# TASK OBJECTIVE
Return all the lines below in which the string "into" appears.

----- DATA SHOWN

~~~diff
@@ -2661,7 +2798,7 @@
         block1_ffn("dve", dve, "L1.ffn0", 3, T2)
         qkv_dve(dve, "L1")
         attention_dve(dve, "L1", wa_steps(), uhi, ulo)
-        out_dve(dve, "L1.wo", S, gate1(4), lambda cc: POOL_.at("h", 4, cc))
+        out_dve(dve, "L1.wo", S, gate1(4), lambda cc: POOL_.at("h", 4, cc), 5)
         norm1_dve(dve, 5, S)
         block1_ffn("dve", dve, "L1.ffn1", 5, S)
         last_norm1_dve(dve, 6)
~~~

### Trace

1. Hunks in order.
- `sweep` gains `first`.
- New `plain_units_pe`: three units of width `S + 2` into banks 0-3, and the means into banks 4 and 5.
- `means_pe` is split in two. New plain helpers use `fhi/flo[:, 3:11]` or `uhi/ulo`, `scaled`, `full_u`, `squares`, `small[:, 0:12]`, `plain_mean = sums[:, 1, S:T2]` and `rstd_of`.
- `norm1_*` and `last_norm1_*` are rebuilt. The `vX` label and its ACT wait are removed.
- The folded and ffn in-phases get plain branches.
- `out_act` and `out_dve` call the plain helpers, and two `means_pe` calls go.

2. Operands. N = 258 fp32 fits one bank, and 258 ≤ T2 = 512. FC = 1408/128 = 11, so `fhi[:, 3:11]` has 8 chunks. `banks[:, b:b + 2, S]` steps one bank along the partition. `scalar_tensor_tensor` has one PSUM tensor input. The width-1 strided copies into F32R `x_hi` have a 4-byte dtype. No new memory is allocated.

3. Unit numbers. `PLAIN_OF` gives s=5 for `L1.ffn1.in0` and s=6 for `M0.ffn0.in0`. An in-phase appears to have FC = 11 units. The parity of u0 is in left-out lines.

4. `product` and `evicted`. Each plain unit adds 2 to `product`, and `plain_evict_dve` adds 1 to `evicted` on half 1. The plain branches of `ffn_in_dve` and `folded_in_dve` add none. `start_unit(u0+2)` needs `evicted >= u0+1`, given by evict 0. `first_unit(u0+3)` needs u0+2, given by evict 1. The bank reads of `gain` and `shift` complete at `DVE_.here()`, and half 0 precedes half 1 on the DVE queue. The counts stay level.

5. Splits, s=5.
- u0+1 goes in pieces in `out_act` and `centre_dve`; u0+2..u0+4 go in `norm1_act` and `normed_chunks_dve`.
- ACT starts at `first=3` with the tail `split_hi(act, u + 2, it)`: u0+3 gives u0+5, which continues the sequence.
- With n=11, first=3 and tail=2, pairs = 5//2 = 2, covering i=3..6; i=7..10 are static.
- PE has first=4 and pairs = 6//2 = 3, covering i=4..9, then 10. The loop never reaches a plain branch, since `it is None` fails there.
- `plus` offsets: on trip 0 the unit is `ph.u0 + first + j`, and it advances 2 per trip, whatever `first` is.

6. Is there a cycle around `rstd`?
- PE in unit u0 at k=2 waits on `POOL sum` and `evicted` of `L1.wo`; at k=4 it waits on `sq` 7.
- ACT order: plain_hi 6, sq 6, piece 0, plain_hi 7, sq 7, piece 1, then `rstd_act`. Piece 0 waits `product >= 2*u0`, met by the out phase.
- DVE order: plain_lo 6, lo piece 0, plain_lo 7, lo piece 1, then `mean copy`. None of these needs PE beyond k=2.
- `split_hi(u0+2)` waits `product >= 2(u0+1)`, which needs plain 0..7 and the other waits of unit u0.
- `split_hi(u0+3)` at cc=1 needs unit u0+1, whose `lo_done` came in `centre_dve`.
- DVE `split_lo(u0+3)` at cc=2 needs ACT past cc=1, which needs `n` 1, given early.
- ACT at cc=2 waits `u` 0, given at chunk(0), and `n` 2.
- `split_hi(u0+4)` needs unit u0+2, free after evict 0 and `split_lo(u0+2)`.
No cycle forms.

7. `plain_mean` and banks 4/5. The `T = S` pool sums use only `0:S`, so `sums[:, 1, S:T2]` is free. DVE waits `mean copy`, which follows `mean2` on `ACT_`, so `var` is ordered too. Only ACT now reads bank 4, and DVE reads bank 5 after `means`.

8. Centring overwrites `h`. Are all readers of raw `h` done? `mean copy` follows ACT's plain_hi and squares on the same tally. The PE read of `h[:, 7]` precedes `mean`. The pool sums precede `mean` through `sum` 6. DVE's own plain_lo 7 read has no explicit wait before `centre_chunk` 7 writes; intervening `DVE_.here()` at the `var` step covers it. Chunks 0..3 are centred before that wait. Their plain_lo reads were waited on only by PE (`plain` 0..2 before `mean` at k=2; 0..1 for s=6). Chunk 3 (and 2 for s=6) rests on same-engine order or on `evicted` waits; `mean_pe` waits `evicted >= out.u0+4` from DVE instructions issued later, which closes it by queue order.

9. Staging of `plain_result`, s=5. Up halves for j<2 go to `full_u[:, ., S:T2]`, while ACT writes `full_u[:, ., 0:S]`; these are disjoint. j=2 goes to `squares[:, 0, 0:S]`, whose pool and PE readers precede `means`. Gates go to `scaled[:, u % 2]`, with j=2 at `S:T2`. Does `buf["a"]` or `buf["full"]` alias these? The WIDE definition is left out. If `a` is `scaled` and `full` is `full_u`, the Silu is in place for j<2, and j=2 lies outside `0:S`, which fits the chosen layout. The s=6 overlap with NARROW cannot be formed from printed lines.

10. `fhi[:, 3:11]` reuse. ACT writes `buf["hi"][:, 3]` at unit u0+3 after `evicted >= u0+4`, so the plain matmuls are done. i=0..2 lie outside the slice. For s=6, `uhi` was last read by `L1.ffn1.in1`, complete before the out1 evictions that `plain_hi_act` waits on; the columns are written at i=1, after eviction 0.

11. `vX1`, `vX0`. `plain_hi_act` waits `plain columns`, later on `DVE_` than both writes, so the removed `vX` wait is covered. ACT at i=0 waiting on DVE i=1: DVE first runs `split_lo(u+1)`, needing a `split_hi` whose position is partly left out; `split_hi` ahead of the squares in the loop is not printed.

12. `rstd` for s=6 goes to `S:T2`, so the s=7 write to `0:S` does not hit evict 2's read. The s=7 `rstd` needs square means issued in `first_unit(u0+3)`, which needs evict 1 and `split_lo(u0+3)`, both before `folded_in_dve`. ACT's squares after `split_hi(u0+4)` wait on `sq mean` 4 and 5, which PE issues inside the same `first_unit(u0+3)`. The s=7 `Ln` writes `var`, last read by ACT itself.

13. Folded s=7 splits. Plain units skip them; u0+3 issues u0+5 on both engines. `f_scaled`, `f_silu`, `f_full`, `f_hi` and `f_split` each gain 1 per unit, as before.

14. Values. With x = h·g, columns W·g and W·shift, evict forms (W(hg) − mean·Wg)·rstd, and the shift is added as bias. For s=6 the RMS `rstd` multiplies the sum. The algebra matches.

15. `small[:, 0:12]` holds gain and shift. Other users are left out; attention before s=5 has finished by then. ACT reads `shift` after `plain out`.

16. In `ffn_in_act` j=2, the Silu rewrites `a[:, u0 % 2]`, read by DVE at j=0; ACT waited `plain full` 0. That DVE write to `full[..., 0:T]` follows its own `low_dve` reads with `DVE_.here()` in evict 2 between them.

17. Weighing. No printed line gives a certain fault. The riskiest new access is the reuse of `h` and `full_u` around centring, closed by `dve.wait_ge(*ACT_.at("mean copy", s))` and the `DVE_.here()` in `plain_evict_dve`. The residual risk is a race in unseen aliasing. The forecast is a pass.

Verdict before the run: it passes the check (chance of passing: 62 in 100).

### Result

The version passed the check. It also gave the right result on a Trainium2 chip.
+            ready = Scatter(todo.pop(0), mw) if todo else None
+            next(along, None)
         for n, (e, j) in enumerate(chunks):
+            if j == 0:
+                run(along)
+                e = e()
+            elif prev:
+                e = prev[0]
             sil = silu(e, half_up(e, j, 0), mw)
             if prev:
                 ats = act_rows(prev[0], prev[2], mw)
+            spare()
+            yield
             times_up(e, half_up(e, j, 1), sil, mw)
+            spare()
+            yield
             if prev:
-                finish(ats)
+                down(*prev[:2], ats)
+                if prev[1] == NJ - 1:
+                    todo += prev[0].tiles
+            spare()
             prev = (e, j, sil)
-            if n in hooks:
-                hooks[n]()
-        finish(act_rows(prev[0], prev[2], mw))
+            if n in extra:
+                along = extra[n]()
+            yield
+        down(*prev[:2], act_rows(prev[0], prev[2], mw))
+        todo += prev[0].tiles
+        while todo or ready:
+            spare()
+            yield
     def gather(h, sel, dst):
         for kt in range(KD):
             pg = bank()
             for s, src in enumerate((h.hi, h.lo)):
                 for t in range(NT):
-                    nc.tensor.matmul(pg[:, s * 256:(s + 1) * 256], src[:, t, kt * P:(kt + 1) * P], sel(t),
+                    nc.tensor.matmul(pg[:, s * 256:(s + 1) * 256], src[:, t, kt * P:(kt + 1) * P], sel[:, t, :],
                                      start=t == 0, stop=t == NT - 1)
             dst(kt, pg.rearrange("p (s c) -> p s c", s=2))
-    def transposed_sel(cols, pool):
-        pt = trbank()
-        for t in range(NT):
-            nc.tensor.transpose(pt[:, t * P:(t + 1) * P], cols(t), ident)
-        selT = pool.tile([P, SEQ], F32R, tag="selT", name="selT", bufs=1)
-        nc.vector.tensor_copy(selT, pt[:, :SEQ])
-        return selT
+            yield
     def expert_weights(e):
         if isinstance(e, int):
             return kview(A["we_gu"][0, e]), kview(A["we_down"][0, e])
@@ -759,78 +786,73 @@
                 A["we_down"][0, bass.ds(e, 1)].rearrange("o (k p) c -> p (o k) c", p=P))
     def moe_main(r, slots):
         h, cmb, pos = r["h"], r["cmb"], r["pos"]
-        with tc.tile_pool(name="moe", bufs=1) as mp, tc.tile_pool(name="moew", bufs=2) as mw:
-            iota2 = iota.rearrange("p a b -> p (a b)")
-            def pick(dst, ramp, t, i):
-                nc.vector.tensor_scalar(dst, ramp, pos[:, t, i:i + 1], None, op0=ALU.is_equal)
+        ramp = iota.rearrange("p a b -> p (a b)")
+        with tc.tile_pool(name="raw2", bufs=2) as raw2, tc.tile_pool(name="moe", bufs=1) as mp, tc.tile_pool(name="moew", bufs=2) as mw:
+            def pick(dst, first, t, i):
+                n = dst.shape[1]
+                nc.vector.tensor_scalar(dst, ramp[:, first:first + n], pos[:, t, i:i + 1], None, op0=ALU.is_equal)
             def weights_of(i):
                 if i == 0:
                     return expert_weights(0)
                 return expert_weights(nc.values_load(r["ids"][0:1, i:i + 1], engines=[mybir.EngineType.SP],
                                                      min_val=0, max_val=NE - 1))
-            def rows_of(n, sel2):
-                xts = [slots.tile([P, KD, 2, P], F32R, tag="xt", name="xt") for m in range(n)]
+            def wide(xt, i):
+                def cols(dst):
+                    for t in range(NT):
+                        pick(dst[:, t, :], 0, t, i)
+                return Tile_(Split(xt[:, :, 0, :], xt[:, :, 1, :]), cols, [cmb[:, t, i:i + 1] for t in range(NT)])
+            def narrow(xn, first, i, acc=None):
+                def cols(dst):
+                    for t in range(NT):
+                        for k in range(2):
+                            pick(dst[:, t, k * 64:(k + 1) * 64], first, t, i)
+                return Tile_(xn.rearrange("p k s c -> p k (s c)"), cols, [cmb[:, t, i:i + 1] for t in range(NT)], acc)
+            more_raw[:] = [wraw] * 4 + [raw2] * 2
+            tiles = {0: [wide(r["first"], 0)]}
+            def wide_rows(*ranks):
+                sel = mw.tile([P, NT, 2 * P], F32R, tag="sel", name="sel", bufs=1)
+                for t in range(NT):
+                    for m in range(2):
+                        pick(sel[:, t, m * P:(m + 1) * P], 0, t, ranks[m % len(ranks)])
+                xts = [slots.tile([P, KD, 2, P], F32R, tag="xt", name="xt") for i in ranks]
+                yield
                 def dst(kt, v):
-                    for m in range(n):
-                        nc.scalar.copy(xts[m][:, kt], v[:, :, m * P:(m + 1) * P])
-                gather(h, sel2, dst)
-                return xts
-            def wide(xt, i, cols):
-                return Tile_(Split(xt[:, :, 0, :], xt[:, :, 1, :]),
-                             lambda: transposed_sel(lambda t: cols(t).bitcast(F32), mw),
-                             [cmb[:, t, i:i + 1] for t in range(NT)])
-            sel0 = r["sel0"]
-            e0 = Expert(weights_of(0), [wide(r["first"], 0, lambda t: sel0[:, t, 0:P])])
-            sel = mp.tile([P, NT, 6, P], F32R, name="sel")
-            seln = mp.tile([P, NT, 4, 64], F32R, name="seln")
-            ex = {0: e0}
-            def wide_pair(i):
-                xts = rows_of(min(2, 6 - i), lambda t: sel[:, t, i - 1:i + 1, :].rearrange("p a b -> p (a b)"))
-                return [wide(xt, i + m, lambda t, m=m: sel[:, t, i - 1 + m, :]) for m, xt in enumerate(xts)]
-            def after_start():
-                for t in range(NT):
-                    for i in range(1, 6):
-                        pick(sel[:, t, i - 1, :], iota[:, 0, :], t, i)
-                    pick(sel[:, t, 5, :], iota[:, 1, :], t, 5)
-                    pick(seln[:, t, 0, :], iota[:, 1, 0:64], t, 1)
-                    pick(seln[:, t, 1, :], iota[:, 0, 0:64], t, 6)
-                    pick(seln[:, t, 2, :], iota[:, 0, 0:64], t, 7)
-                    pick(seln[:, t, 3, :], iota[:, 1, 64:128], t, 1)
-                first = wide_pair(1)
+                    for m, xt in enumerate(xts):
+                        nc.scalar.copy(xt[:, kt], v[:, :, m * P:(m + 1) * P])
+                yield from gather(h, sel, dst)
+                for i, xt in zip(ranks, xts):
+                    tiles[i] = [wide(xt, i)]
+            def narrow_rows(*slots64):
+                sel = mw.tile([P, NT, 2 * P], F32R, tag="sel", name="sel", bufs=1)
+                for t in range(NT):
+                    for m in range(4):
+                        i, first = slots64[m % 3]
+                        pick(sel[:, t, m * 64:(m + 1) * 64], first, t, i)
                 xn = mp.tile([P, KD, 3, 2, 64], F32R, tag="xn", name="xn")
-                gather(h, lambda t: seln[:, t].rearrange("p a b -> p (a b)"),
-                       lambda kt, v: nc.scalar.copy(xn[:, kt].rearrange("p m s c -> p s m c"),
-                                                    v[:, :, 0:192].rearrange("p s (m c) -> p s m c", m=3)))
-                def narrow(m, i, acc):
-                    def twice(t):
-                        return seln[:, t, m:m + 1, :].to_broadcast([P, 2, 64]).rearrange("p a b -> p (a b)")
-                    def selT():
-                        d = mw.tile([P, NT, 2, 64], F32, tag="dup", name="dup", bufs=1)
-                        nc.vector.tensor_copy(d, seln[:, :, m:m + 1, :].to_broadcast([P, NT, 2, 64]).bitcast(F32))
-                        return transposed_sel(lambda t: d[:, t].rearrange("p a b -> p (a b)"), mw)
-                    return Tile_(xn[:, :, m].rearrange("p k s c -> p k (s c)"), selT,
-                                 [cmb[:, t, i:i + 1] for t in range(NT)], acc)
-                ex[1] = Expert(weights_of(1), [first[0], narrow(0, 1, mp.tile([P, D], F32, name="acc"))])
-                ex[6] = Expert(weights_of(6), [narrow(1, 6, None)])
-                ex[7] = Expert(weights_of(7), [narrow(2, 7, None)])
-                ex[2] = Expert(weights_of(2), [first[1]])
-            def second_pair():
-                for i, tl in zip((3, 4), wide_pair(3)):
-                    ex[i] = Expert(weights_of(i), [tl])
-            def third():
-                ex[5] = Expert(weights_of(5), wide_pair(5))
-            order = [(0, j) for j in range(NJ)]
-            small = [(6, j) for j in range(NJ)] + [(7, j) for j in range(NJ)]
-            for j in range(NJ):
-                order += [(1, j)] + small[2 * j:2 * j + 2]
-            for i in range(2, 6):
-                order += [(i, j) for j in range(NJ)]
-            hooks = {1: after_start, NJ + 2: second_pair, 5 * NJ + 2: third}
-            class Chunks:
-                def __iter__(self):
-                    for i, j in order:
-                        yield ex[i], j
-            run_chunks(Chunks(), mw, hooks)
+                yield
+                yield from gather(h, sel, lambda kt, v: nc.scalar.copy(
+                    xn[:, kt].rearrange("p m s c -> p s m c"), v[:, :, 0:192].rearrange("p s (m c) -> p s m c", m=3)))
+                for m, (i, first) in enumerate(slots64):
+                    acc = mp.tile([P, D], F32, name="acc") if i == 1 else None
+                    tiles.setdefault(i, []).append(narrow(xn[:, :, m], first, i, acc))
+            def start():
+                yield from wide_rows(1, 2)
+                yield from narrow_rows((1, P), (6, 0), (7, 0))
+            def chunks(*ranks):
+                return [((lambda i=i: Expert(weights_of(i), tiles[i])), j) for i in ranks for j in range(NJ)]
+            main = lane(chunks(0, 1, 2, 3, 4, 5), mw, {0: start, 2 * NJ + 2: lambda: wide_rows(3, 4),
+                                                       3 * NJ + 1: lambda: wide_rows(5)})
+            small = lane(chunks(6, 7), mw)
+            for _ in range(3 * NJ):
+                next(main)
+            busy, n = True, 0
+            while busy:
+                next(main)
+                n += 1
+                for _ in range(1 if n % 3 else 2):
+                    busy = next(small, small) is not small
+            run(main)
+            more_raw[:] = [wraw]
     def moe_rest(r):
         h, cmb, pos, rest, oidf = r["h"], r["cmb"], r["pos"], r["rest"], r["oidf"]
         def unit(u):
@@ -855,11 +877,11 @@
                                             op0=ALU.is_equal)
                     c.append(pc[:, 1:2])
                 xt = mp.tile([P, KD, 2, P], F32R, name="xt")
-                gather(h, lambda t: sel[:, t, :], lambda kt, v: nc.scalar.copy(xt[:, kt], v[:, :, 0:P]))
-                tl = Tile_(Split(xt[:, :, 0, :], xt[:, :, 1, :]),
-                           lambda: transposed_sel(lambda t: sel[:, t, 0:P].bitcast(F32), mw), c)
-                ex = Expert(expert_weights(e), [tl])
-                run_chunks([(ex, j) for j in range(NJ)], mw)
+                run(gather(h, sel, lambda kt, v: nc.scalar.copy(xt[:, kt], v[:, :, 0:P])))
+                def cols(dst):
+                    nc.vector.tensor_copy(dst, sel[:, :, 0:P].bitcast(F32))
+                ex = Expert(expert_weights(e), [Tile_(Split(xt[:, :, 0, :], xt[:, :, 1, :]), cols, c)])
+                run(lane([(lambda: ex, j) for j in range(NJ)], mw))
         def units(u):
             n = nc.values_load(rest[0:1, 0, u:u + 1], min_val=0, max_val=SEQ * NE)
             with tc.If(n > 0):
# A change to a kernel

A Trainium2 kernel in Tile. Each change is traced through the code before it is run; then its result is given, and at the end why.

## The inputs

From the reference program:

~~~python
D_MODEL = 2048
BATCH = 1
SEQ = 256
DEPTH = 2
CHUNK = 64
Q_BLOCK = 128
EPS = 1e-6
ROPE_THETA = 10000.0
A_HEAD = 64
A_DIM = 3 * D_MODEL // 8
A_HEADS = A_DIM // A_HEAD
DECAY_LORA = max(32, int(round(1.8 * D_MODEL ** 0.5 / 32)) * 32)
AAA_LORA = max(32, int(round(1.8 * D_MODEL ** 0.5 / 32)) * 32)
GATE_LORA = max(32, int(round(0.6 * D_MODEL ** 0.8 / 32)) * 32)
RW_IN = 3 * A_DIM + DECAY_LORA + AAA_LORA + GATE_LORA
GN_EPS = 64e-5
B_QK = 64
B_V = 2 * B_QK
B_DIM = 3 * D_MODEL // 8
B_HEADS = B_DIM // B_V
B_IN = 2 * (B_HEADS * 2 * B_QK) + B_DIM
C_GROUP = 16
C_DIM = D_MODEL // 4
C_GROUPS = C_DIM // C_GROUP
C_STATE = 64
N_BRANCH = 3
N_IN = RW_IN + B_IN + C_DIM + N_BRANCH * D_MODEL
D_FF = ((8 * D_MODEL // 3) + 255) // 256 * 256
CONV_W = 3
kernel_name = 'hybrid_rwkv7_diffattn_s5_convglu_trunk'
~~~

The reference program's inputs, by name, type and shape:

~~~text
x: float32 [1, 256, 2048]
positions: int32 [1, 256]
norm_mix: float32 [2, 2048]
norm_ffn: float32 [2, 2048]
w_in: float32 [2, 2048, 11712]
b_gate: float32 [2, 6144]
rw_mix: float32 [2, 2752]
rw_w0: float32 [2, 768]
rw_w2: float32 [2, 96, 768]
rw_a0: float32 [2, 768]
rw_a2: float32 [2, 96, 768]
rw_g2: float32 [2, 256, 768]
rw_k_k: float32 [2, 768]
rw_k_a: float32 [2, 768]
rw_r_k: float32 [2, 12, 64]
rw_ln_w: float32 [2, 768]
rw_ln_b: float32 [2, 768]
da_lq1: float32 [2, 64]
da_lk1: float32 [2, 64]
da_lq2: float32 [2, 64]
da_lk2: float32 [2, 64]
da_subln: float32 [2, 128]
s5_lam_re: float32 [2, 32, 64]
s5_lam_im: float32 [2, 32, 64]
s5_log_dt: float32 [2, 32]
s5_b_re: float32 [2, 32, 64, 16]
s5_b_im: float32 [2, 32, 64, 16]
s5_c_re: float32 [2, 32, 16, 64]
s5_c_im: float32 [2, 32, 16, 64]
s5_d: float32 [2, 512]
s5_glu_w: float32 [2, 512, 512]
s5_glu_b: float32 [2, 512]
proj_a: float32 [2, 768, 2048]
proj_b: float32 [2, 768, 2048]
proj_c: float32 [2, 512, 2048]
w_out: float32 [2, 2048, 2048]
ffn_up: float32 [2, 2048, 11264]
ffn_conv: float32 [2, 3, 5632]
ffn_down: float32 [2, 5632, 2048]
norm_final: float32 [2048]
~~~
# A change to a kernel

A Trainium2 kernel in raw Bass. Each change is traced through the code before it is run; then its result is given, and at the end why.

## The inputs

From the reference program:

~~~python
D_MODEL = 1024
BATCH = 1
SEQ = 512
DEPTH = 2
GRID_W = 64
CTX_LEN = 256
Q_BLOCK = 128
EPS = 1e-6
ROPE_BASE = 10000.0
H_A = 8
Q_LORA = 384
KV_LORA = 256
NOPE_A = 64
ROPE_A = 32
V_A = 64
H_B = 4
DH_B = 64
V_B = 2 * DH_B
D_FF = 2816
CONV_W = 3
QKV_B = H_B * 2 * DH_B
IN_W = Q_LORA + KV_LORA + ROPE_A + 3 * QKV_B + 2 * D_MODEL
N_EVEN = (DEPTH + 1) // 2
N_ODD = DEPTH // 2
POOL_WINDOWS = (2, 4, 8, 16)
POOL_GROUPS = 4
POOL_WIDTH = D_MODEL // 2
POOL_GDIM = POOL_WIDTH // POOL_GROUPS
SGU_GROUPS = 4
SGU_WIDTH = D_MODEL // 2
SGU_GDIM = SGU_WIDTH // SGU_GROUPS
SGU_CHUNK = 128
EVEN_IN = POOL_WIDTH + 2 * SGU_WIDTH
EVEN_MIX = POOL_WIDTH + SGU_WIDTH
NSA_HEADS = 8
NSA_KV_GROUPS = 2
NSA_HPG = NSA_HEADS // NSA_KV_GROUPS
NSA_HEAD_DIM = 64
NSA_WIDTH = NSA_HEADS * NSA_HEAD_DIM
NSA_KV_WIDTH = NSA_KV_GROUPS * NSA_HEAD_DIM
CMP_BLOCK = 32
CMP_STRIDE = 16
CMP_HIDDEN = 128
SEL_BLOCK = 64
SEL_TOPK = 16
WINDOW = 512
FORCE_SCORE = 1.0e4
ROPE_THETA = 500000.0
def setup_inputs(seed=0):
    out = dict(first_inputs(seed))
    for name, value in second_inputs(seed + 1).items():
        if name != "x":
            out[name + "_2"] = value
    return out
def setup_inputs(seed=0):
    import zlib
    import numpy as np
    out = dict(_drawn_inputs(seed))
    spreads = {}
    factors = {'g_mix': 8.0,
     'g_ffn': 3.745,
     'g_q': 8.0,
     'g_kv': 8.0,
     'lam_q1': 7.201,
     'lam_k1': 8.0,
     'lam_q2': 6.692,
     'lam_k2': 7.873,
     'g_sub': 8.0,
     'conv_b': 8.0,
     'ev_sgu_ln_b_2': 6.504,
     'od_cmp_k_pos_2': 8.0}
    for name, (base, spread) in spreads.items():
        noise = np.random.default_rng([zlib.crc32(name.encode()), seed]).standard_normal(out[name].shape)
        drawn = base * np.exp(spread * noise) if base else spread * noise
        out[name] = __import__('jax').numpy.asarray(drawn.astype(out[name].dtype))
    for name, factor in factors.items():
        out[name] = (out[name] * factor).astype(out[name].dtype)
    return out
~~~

----------

# OUTPUT OF THE EXERCISE
- New `plain_units_pe`: three units of width `S + 2` into banks 0-3, and the means into banks 4 and 5.
2. Operands. N = 258 fp32 fits one bank, and 258 ≤ T2 = 512. FC = 1408/128 = 11, so `fhi[:, 3:11]` has 8 chunks. `banks[:, b:b + 2, S]` steps one bank along the partition. `scalar_tensor_tensor` has one PSUM tensor input. The width-1 strided copies into F32R `x_hi` have a 4-byte dtype. No new memory is allocated.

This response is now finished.